_Try it_:
Only the lines with the string "rwkv" are needed; return each of them from the entries below.

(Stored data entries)
★ ★ ★ ★ ★

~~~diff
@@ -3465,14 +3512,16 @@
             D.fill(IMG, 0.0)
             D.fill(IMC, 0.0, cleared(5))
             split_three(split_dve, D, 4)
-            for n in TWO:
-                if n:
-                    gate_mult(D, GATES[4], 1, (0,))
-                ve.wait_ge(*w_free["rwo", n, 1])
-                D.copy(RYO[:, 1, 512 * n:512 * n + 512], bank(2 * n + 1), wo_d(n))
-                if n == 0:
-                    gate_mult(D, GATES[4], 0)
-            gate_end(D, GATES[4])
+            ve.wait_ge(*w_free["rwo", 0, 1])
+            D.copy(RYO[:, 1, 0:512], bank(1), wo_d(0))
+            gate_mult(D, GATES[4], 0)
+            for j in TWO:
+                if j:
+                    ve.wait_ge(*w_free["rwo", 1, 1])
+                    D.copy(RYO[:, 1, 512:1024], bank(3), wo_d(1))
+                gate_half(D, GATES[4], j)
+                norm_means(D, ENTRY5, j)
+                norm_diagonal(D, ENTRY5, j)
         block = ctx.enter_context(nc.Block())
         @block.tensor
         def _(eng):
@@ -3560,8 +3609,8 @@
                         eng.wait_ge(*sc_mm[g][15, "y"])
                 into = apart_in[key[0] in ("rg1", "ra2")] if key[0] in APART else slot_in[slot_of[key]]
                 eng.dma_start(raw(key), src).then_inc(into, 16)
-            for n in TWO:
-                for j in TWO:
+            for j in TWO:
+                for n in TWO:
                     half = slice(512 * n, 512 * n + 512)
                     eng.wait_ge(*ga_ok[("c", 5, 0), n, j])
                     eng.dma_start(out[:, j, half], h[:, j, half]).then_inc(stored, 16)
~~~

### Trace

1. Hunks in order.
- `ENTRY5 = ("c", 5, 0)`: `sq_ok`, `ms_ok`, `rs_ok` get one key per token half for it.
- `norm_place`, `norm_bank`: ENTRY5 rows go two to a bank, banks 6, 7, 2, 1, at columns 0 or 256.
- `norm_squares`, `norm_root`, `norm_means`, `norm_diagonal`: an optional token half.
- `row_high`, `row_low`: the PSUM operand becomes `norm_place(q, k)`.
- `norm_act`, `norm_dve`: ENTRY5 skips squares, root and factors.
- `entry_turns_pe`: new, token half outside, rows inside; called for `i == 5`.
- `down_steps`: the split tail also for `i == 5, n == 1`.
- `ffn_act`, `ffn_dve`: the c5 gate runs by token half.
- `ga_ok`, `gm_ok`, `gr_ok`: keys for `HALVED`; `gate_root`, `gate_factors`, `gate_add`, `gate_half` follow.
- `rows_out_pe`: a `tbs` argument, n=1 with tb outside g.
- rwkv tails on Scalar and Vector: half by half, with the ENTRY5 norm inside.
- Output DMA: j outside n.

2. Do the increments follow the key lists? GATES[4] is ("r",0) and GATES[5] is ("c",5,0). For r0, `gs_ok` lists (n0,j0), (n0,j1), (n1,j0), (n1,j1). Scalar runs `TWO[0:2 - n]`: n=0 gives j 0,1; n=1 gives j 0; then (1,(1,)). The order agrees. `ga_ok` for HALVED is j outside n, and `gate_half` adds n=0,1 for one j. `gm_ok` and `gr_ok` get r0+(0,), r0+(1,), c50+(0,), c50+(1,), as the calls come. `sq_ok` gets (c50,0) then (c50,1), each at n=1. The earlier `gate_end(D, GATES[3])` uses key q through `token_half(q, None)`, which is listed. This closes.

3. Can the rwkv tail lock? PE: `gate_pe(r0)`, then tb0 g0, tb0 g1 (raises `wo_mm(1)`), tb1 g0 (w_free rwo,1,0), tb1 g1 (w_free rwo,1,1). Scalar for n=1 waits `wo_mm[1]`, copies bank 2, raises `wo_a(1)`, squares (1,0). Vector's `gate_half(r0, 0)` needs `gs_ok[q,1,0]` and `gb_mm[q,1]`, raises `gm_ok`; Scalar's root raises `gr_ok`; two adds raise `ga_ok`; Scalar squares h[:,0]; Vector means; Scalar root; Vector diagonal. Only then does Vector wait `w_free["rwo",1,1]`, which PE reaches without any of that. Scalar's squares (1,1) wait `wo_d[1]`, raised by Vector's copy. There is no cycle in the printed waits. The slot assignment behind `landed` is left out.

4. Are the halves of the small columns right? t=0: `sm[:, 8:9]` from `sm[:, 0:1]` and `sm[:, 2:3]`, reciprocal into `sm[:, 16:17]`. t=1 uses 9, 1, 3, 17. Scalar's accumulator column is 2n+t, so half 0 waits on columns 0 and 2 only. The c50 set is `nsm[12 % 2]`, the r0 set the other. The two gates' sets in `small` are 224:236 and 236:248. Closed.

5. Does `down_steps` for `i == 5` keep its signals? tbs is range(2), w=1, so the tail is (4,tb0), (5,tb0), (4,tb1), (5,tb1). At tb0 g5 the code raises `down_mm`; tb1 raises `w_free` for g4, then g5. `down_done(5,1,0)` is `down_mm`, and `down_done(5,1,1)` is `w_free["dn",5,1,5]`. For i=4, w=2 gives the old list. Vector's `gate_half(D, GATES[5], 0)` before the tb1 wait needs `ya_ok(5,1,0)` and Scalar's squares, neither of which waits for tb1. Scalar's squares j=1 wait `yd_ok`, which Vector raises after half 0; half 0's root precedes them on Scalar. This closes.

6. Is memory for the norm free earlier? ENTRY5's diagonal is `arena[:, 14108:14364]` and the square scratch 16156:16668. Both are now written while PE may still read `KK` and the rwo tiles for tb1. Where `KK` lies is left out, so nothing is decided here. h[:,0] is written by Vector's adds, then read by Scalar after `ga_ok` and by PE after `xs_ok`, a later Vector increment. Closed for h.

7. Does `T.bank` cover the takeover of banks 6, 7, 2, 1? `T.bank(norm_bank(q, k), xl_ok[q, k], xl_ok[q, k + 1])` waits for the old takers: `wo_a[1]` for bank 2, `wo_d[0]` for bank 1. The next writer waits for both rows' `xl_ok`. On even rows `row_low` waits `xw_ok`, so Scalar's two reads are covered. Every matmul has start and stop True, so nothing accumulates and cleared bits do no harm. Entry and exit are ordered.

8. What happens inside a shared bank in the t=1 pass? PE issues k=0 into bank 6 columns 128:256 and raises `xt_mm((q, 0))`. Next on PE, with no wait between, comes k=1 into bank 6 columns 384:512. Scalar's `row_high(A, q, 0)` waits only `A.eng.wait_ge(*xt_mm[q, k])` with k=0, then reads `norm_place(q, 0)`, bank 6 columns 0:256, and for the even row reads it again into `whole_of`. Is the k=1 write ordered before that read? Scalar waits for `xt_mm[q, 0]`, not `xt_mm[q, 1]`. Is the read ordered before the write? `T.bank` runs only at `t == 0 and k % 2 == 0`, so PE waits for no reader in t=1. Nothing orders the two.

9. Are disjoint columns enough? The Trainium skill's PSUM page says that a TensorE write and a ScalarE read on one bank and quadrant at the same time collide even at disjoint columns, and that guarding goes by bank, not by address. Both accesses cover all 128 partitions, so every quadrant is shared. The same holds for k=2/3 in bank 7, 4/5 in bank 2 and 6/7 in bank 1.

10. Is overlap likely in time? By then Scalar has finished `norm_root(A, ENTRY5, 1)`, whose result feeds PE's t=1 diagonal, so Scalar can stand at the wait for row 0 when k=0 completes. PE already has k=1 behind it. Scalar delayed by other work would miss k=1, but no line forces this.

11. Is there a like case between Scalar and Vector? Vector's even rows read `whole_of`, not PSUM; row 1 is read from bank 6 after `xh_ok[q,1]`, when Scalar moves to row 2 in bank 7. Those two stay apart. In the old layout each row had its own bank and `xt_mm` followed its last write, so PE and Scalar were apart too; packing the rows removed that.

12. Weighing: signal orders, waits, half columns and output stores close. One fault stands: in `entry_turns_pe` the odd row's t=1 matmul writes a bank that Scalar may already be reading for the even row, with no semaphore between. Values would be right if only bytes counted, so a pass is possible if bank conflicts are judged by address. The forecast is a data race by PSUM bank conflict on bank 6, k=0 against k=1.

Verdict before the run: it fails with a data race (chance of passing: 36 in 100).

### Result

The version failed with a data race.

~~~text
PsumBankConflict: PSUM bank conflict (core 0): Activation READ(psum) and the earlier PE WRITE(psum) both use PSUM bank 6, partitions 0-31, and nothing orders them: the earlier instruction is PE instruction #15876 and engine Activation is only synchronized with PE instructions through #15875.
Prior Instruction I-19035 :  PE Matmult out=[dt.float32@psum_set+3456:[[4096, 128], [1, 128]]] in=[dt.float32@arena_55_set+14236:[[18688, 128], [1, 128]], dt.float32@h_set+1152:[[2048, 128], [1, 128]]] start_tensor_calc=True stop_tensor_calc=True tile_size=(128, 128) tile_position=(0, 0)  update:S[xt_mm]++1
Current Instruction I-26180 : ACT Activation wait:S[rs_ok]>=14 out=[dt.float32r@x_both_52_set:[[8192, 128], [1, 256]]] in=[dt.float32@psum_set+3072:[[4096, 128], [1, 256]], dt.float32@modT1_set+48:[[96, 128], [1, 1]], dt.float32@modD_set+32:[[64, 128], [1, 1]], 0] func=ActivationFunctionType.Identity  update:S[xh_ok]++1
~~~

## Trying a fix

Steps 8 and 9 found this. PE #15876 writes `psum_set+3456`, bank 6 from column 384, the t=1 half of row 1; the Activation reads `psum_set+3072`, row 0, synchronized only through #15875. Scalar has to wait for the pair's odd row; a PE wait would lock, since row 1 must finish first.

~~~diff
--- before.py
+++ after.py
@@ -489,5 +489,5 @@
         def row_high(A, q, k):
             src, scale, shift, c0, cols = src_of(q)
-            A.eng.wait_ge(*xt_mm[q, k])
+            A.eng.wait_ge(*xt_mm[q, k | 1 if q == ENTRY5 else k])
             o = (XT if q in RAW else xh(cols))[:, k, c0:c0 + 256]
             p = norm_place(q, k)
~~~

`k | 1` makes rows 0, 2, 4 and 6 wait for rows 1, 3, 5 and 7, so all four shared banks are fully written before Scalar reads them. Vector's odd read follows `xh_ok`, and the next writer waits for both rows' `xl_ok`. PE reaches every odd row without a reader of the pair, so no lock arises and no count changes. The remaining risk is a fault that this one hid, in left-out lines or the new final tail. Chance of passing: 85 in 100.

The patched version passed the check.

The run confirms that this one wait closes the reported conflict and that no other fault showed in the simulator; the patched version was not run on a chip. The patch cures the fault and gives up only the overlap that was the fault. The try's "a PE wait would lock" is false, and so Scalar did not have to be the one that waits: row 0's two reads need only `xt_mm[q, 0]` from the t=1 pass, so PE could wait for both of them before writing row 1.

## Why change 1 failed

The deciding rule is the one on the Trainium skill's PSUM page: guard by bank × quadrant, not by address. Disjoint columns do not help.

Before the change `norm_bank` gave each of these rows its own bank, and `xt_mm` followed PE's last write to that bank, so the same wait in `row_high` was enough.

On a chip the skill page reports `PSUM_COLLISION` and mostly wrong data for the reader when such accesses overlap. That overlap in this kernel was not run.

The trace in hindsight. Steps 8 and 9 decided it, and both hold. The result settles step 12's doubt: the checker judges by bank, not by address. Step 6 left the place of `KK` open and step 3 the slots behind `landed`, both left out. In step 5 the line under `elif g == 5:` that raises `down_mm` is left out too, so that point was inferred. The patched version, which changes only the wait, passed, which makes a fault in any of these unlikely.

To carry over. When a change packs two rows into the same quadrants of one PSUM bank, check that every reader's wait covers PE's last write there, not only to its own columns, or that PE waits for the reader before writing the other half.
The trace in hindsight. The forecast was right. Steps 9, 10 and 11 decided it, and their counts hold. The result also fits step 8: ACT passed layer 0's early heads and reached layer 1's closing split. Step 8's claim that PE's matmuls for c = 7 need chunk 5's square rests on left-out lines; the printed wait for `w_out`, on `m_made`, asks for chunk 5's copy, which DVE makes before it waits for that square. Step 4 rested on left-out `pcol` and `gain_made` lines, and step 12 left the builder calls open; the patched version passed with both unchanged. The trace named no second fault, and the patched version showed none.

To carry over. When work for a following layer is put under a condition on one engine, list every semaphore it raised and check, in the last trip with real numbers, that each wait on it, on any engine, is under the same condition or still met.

★ ★ ★ ★ ★

_Result for this task_:
- rwkv tails on Scalar and Vector: half by half, with the ENTRY5 norm inside.
3. Can the rwkv tail lock? PE: `gate_pe(r0)`, then tb0 g0, tb0 g1 (raises `wo_mm(1)`), tb1 g0 (w_free rwo,1,0), tb1 g1 (w_free rwo,1,1). Scalar for n=1 waits `wo_mm[1]`, copies bank 2, raises `wo_a(1)`, squares (1,0). Vector's `gate_half(r0, 0)` needs `gs_ok[q,1,0]` and `gb_mm[q,1]`, raises `gm_ok`; Scalar's root raises `gr_ok`; two adds raise `ga_ok`; Scalar squares h[:,0]; Vector means; Scalar root; Vector diagonal. Only then does Vector wait `w_free["rwo",1,1]`, which PE reaches without any of that. Scalar's squares (1,1) wait `wo_d[1]`, raised by Vector's copy. There is no cycle in the printed waits. The slot assignment behind `landed` is left out.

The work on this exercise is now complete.